What you will do:
From the entries that follow, reproduce exactly and only the lines from the line with "615.93 us, ratio" to the line with "4: 635 or more.", endpoints included.
------ Given data
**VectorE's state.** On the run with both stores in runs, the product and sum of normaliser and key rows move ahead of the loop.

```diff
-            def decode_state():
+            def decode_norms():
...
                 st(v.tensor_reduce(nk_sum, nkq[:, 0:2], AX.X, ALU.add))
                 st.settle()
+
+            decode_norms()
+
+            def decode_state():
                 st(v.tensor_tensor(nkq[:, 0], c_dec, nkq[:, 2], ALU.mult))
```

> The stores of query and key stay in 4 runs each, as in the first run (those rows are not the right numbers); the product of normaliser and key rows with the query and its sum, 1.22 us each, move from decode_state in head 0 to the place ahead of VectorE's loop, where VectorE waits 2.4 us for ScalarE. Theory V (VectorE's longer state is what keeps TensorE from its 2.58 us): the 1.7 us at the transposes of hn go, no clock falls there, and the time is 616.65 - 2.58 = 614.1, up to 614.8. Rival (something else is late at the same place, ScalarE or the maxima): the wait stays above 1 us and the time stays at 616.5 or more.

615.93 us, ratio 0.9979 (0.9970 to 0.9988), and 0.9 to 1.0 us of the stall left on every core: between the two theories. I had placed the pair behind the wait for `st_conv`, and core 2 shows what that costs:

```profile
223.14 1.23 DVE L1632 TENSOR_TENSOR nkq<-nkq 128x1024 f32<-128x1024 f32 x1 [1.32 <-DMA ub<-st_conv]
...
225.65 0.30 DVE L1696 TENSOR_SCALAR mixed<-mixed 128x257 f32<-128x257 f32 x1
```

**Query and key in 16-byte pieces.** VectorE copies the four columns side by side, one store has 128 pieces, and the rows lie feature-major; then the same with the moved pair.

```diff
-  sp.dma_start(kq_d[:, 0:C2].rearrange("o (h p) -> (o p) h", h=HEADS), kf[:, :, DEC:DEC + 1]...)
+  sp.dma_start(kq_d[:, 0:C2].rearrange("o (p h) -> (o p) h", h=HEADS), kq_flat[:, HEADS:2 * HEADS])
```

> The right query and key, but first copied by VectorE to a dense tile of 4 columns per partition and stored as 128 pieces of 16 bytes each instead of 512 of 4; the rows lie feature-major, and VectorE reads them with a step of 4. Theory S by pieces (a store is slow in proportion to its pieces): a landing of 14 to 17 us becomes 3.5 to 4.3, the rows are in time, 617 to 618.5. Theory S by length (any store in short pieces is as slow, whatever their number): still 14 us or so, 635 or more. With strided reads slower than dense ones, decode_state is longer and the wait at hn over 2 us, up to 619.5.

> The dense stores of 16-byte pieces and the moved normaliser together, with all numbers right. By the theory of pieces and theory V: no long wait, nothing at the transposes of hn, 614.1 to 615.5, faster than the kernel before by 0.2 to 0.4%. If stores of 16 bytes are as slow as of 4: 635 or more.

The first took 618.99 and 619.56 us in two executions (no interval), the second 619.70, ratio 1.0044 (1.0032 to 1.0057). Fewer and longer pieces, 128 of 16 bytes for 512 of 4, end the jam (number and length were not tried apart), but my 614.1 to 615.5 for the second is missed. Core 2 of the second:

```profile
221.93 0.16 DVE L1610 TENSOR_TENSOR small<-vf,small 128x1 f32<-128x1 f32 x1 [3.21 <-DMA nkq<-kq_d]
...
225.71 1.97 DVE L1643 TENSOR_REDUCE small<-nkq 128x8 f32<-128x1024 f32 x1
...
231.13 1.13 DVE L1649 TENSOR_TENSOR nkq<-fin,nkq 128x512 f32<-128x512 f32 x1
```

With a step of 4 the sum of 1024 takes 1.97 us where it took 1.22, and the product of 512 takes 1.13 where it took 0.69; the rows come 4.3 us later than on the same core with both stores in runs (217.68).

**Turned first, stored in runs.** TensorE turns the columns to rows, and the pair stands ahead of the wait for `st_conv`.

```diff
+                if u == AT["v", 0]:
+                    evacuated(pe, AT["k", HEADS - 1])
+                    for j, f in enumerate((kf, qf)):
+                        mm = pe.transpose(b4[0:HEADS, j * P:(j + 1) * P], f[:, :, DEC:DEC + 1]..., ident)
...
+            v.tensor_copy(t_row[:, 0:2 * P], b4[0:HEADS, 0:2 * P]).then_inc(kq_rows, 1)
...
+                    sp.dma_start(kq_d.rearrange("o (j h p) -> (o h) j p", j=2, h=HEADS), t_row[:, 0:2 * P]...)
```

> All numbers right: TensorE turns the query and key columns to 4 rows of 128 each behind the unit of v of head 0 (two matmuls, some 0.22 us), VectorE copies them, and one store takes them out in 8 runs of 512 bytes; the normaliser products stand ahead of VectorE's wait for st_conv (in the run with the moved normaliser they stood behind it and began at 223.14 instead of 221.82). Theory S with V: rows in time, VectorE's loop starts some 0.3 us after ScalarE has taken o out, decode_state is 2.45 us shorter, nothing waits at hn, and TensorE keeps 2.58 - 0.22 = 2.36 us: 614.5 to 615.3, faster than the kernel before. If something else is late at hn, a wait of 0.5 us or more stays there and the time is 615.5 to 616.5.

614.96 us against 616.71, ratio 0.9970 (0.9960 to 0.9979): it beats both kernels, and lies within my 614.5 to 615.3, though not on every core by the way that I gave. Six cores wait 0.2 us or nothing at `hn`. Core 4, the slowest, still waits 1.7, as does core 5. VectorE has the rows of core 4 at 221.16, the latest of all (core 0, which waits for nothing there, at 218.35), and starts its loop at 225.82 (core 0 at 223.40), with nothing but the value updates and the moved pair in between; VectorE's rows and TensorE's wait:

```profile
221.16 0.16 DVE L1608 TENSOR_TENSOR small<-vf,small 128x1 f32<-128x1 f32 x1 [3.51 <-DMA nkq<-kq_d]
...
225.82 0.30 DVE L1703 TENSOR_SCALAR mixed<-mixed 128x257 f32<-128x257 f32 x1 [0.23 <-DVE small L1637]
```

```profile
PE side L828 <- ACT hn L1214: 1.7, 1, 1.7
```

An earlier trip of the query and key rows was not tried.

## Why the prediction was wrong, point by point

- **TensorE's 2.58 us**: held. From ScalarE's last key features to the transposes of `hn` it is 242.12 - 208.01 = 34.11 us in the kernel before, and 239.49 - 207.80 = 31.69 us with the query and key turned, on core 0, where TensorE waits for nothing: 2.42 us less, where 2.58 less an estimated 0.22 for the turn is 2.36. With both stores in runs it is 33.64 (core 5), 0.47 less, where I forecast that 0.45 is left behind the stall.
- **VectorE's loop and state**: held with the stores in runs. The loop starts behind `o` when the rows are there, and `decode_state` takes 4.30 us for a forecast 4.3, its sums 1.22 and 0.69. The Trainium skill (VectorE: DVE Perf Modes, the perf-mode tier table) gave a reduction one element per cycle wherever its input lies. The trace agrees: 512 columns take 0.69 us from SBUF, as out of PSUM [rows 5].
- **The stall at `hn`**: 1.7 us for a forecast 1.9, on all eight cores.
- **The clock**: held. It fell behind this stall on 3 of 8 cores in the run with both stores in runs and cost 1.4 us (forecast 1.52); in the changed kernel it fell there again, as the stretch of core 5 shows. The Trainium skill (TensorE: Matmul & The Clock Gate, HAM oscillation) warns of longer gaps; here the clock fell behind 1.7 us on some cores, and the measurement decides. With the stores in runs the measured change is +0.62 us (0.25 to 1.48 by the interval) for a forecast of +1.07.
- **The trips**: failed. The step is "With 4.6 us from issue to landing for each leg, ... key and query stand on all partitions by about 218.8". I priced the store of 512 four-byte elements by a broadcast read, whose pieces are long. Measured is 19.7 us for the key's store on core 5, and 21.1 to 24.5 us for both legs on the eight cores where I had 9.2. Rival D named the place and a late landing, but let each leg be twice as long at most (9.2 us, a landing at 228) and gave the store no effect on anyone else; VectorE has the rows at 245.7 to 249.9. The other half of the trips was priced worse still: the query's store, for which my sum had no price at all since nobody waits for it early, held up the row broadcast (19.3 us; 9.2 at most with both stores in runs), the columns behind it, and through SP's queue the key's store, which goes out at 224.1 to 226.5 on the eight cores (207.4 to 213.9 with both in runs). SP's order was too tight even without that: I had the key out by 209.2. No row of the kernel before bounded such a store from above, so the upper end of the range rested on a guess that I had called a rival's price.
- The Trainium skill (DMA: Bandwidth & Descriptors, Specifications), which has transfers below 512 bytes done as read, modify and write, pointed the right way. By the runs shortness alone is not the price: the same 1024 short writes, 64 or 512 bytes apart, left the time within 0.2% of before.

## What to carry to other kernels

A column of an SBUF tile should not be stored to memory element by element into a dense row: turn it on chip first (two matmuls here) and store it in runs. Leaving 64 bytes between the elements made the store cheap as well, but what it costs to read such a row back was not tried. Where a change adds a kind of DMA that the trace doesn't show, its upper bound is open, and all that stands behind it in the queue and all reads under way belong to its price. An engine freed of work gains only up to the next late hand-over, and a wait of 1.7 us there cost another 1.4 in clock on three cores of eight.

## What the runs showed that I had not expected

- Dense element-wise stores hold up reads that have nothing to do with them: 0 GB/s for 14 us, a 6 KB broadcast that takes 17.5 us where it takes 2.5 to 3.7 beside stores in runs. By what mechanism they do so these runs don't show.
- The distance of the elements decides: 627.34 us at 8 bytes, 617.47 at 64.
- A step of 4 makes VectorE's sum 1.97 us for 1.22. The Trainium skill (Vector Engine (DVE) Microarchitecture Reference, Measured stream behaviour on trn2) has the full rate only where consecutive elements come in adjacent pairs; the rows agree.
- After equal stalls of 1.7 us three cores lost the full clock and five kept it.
------------
------ Given data
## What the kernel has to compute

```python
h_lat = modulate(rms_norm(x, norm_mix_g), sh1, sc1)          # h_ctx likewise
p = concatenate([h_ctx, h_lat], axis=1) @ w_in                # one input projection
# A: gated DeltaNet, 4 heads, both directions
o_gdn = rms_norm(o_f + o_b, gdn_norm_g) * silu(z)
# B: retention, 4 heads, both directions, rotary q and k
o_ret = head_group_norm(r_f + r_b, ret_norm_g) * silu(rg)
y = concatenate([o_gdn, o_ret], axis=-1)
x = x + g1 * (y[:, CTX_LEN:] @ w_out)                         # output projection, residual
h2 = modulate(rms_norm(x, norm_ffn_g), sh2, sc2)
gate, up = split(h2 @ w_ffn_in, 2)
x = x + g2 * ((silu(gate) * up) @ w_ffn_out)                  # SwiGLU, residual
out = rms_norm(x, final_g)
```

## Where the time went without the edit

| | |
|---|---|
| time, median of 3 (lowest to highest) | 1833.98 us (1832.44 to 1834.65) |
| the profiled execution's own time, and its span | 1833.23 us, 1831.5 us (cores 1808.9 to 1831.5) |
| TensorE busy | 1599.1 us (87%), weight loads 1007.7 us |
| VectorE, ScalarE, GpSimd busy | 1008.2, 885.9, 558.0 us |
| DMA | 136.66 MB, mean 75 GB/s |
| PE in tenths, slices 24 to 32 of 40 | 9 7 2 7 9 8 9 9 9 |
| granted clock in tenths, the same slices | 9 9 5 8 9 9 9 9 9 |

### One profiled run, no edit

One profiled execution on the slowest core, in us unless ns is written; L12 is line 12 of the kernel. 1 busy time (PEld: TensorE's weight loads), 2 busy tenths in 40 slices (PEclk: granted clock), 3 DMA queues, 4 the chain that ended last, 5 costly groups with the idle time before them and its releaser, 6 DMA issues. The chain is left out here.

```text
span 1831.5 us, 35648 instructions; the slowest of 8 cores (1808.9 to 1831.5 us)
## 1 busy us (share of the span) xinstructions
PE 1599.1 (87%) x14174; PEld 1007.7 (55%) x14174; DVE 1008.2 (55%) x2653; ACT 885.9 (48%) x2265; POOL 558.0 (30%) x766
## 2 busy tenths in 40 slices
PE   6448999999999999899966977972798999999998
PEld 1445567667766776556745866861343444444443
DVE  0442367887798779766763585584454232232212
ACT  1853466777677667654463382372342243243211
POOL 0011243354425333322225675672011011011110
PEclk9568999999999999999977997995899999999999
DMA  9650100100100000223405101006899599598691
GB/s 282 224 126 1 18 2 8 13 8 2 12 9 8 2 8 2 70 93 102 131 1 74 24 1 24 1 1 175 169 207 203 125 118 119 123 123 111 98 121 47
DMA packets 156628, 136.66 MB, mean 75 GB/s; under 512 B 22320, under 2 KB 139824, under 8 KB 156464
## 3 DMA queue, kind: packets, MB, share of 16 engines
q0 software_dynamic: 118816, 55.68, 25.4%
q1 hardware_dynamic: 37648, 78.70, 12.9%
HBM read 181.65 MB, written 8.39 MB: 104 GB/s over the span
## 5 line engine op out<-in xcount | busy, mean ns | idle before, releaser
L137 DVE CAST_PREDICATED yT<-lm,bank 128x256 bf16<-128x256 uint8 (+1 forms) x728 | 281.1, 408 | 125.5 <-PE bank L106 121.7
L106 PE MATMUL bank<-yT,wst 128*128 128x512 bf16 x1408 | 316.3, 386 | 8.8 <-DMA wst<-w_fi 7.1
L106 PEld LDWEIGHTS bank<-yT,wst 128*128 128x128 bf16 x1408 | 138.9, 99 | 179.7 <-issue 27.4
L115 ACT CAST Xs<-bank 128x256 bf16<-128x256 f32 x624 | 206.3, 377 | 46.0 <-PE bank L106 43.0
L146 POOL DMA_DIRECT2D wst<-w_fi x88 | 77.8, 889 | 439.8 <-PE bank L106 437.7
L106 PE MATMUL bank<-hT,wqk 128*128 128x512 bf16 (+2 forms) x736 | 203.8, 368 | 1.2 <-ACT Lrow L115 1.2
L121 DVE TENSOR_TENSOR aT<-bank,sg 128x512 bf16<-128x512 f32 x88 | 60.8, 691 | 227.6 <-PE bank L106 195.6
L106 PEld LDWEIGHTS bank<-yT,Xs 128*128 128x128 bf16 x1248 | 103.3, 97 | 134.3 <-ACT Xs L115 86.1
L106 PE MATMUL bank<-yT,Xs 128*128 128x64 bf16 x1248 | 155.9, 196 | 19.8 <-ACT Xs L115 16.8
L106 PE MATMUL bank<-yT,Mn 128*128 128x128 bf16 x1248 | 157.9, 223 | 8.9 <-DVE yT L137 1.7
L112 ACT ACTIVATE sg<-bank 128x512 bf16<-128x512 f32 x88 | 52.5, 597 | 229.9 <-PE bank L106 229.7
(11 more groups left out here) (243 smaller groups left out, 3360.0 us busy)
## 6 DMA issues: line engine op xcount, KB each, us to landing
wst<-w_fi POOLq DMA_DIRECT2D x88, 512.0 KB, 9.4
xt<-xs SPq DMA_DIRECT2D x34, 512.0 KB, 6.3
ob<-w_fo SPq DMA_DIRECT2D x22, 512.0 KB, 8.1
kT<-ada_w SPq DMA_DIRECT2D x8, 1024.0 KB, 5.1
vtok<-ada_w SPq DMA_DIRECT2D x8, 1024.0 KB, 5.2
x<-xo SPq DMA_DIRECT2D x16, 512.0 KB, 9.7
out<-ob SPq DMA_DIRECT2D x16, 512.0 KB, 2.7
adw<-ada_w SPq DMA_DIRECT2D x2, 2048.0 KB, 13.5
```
------------
Response for this exercise:
615.93 us, ratio 0.9979 (0.9970 to 0.9988), and 0.9 to 1.0 us of the stall left on every core: between the two theories. I had placed the pair behind the wait for `st_conv`, and core 2 shows what that costs:

```profile
223.14 1.23 DVE L1632 TENSOR_TENSOR nkq<-nkq 128x1024 f32<-128x1024 f32 x1 [1.32 <-DMA ub<-st_conv]
...
225.65 0.30 DVE L1696 TENSOR_SCALAR mixed<-mixed 128x257 f32<-128x257 f32 x1
```

**Query and key in 16-byte pieces.** VectorE copies the four columns side by side, one store has 128 pieces, and the rows lie feature-major; then the same with the moved pair.

```diff
-  sp.dma_start(kq_d[:, 0:C2].rearrange("o (h p) -> (o p) h", h=HEADS), kf[:, :, DEC:DEC + 1]...)
+  sp.dma_start(kq_d[:, 0:C2].rearrange("o (p h) -> (o p) h", h=HEADS), kq_flat[:, HEADS:2 * HEADS])
```

> The right query and key, but first copied by VectorE to a dense tile of 4 columns per partition and stored as 128 pieces of 16 bytes each instead of 512 of 4; the rows lie feature-major, and VectorE reads them with a step of 4. Theory S by pieces (a store is slow in proportion to its pieces): a landing of 14 to 17 us becomes 3.5 to 4.3, the rows are in time, 617 to 618.5. Theory S by length (any store in short pieces is as slow, whatever their number): still 14 us or so, 635 or more. With strided reads slower than dense ones, decode_state is longer and the wait at hn over 2 us, up to 619.5.

> The dense stores of 16-byte pieces and the moved normaliser together, with all numbers right. By the theory of pieces and theory V: no long wait, nothing at the transposes of hn, 614.1 to 615.5, faster than the kernel before by 0.2 to 0.4%. If stores of 16 bytes are as slow as of 4: 635 or more.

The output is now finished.